**Exercise prompt:** Every line of the following records that includes "gidx" should be copied.

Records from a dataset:
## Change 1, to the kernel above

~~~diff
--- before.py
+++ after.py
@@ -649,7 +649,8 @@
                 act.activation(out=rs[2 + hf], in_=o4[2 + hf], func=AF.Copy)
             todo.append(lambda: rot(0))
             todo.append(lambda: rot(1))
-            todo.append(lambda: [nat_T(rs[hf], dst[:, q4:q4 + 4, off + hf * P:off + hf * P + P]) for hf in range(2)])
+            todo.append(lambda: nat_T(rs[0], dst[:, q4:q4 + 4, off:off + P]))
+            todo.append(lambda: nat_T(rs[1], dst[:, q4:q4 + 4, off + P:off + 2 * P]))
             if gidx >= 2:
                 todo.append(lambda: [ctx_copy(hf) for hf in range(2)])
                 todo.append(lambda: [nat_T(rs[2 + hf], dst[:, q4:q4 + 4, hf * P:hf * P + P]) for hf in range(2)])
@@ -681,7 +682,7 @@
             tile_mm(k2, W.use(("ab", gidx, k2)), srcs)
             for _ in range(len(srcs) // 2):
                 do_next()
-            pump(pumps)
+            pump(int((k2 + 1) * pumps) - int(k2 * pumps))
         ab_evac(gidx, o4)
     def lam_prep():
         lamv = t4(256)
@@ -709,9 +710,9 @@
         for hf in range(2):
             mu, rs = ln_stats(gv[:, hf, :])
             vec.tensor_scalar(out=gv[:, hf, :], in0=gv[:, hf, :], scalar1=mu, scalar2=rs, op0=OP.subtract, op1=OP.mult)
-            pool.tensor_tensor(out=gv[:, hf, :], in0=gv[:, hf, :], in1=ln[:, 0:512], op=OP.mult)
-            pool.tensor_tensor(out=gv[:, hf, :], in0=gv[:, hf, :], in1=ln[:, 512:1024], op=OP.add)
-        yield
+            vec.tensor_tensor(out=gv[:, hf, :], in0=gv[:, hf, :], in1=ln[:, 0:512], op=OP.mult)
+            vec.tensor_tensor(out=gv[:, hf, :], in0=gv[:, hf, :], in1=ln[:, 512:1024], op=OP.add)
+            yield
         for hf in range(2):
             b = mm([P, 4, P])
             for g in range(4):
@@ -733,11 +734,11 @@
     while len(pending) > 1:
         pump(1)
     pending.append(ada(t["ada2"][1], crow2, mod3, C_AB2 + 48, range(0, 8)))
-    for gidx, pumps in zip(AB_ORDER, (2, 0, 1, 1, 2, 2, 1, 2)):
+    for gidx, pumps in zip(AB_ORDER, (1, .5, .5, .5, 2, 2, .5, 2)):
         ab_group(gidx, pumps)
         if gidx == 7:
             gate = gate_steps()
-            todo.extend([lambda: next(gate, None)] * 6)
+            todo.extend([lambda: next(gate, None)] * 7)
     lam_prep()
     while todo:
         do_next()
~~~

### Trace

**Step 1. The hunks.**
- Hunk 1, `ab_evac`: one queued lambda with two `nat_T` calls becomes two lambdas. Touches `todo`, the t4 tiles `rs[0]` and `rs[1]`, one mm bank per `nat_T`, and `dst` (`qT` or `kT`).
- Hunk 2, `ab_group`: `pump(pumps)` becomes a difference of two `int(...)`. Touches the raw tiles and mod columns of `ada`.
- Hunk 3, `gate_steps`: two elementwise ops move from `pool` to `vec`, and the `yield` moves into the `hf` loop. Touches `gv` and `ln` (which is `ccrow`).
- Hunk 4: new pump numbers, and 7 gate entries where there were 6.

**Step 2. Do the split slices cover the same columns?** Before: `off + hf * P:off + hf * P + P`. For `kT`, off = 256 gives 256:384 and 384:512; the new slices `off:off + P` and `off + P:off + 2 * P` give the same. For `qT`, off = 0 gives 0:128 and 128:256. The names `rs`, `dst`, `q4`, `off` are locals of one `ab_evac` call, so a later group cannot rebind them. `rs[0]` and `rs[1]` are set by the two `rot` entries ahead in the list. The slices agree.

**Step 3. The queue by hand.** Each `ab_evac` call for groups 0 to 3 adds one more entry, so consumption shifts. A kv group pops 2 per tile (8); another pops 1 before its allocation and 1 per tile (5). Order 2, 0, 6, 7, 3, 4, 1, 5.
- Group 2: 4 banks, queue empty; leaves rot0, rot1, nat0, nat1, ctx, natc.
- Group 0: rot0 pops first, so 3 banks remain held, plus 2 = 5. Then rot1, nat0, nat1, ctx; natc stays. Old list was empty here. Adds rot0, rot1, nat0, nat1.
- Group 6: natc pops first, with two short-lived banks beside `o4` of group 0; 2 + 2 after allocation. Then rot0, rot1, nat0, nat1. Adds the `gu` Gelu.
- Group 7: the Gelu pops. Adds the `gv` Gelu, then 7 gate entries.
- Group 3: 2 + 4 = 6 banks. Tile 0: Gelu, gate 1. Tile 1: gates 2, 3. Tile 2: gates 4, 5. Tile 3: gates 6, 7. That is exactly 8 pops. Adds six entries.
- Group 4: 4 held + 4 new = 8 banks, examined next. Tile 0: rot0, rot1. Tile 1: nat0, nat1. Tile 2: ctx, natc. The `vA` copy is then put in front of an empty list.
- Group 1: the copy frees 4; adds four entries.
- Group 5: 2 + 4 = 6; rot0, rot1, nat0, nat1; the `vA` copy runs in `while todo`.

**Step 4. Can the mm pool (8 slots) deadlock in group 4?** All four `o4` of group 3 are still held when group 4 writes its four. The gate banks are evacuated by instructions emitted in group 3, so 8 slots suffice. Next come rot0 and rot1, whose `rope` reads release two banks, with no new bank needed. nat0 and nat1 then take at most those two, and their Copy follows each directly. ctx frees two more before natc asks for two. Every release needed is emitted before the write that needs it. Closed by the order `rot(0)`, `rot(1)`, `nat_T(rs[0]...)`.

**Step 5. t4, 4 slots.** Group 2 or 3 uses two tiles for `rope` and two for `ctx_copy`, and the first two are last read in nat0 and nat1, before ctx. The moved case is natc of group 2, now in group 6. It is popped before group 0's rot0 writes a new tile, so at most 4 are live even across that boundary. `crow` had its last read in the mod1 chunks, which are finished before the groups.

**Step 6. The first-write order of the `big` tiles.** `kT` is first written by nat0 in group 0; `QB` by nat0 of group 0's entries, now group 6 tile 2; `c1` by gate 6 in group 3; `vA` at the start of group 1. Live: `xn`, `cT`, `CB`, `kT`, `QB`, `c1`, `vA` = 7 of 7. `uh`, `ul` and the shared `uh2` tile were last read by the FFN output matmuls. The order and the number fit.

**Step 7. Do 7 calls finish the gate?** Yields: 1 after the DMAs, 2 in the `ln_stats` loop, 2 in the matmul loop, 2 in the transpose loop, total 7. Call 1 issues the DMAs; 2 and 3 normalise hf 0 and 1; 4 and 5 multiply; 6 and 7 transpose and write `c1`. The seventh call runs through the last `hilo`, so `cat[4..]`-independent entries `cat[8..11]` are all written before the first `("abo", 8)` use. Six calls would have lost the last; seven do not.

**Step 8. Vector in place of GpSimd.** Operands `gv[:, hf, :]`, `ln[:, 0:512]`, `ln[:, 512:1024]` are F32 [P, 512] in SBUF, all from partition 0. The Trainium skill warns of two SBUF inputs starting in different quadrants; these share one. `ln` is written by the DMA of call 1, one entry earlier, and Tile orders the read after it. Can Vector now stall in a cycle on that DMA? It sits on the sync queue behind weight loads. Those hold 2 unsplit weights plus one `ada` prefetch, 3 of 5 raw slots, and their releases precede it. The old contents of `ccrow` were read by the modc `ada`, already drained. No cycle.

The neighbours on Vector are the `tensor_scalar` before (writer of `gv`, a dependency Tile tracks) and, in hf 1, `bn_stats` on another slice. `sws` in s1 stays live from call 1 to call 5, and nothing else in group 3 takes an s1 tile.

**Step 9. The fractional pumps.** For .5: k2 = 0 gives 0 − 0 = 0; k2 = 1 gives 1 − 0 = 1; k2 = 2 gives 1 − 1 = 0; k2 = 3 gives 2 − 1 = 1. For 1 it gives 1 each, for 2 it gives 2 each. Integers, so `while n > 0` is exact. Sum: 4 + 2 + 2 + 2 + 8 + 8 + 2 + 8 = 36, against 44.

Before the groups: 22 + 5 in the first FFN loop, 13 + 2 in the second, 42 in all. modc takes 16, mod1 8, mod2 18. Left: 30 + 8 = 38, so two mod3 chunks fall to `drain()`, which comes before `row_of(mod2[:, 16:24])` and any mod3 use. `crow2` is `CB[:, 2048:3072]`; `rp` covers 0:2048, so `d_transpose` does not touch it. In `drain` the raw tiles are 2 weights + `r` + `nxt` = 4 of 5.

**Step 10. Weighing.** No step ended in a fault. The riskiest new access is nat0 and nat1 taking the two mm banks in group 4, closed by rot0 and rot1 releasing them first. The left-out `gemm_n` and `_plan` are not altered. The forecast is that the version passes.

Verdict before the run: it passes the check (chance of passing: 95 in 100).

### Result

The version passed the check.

**Task result:**
             if gidx >= 2:
             tile_mm(k2, W.use(("ab", gidx, k2)), srcs)
         ab_evac(gidx, o4)
-    for gidx, pumps in zip(AB_ORDER, (2, 0, 1, 1, 2, 2, 1, 2)):
+    for gidx, pumps in zip(AB_ORDER, (1, .5, .5, .5, 2, 2, .5, 2)):
         ab_group(gidx, pumps)
         if gidx == 7:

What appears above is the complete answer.